_Instructions for the task:_ Going down the data below, set down exactly the line with "9. Cross-waits between" and each line after it through the line with "12. Legality and"; no other lines.

━━━━━━━━━━━━━━━━━━━━

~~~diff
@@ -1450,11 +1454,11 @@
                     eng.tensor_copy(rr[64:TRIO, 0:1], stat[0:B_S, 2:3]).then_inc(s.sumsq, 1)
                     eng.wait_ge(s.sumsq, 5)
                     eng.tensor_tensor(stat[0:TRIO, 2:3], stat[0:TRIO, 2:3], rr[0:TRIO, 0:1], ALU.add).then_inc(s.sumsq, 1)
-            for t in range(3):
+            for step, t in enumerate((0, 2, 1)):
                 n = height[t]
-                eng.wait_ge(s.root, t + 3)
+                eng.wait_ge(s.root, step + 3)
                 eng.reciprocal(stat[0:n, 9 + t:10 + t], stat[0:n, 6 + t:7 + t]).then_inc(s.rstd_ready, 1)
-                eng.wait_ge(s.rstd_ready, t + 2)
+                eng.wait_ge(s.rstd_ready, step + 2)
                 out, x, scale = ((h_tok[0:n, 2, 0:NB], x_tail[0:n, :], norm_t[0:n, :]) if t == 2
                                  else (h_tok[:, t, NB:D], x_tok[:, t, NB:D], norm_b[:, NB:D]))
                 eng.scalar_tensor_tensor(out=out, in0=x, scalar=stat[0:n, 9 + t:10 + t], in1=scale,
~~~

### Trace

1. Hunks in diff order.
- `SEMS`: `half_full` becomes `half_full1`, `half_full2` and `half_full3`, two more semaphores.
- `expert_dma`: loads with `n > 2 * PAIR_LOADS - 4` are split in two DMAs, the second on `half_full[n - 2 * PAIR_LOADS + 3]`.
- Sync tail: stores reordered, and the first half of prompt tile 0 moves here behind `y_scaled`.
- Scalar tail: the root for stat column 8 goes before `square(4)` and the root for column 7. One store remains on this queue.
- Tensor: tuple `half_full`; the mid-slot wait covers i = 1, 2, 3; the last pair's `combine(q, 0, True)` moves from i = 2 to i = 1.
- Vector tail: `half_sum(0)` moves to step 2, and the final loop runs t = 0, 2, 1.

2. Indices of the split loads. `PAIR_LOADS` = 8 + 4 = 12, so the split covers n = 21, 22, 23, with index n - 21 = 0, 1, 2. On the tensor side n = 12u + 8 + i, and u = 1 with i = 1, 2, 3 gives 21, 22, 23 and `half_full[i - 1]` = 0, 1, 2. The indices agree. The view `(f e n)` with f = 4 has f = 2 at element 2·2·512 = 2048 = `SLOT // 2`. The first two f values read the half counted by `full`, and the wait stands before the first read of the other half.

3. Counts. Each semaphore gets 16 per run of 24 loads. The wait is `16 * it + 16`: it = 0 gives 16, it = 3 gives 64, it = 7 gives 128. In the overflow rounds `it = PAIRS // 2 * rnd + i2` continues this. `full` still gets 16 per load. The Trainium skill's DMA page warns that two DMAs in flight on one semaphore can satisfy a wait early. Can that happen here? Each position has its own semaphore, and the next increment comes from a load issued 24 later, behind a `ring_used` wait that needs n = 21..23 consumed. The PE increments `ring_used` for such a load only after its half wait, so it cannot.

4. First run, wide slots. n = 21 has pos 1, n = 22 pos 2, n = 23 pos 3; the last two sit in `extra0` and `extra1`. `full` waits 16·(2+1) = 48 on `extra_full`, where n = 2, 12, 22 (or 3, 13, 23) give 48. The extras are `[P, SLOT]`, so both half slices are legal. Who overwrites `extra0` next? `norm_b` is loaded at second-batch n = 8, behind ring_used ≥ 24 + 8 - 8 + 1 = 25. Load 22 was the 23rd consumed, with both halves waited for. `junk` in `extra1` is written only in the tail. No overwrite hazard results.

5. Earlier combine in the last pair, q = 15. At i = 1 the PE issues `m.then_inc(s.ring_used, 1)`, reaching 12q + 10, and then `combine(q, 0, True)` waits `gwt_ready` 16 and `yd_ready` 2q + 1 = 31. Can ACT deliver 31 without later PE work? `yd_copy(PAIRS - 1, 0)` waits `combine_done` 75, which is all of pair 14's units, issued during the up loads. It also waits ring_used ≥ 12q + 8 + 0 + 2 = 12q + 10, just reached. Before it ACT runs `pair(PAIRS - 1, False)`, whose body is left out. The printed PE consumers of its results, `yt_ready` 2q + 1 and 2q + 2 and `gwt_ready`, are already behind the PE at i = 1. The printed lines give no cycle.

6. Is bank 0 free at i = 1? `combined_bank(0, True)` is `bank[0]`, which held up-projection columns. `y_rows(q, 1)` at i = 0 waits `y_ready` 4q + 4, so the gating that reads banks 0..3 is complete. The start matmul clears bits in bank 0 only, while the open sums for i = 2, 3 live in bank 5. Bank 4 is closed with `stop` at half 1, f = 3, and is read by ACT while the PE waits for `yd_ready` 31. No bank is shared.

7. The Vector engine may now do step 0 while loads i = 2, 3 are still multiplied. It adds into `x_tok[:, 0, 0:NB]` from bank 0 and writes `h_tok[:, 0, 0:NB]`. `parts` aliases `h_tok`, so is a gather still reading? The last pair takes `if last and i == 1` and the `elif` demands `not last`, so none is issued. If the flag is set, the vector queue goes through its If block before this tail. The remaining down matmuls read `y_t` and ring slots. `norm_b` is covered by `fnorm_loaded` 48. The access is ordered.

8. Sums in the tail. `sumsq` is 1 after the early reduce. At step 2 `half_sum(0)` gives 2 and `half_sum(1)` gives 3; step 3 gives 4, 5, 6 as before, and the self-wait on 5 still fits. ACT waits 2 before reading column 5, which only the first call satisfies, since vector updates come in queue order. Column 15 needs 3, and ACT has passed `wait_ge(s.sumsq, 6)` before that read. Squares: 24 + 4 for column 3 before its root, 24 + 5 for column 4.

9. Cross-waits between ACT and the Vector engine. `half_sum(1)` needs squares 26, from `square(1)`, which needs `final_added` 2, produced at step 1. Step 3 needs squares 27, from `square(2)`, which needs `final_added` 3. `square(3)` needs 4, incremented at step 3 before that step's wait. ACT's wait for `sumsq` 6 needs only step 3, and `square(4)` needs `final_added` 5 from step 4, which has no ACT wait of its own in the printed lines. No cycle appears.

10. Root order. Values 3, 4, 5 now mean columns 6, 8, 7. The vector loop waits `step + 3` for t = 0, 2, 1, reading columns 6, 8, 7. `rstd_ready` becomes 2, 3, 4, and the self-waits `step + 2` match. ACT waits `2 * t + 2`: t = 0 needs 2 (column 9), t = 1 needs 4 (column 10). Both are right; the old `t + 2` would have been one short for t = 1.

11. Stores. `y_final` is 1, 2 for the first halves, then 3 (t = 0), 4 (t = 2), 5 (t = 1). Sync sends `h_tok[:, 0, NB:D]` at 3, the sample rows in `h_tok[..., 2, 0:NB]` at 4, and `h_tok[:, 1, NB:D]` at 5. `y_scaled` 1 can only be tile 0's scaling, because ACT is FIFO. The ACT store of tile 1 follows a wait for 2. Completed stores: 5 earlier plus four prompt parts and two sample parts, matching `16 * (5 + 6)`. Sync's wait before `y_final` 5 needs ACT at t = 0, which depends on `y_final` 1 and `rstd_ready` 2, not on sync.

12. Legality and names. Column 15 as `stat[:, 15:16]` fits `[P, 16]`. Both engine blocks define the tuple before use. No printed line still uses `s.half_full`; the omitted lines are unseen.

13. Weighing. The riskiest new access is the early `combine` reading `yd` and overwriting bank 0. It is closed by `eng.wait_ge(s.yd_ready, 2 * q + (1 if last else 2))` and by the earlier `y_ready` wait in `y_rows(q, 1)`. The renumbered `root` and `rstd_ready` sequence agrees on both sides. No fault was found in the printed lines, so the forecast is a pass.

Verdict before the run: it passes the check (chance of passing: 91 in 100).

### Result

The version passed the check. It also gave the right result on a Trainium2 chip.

━━━━━━━━━━━━━━━━━━━━

_Written solution:_
9. Cross-waits between ACT and the Vector engine. `half_sum(1)` needs squares 26, from `square(1)`, which needs `final_added` 2, produced at step 1. Step 3 needs squares 27, from `square(2)`, which needs `final_added` 3. `square(3)` needs 4, incremented at step 3 before that step's wait. ACT's wait for `sumsq` 6 needs only step 3, and `square(4)` needs `final_added` 5 from step 4, which has no ACT wait of its own in the printed lines. No cycle appears.

10. Root order. Values 3, 4, 5 now mean columns 6, 8, 7. The vector loop waits `step + 3` for t = 0, 2, 1, reading columns 6, 8, 7. `rstd_ready` becomes 2, 3, 4, and the self-waits `step + 2` match. ACT waits `2 * t + 2`: t = 0 needs 2 (column 9), t = 1 needs 4 (column 10). Both are right; the old `t + 2` would have been one short for t = 1.

11. Stores. `y_final` is 1, 2 for the first halves, then 3 (t = 0), 4 (t = 2), 5 (t = 1). Sync sends `h_tok[:, 0, NB:D]` at 3, the sample rows in `h_tok[..., 2, 0:NB]` at 4, and `h_tok[:, 1, NB:D]` at 5. `y_scaled` 1 can only be tile 0's scaling, because ACT is FIFO. The ACT store of tile 1 follows a wait for 2. Completed stores: 5 earlier plus four prompt parts and two sample parts, matching `16 * (5 + 6)`. Sync's wait before `y_final` 5 needs ACT at t = 0, which depends on `y_final` 1 and `rstd_ready` 2, not on sync.

12. Legality and names. Column 15 as `stat[:, 15:16]` fits `[P, 16]`. Both engine blocks define the tuple before use. No printed line still uses `s.half_full`; the omitted lines are unseen.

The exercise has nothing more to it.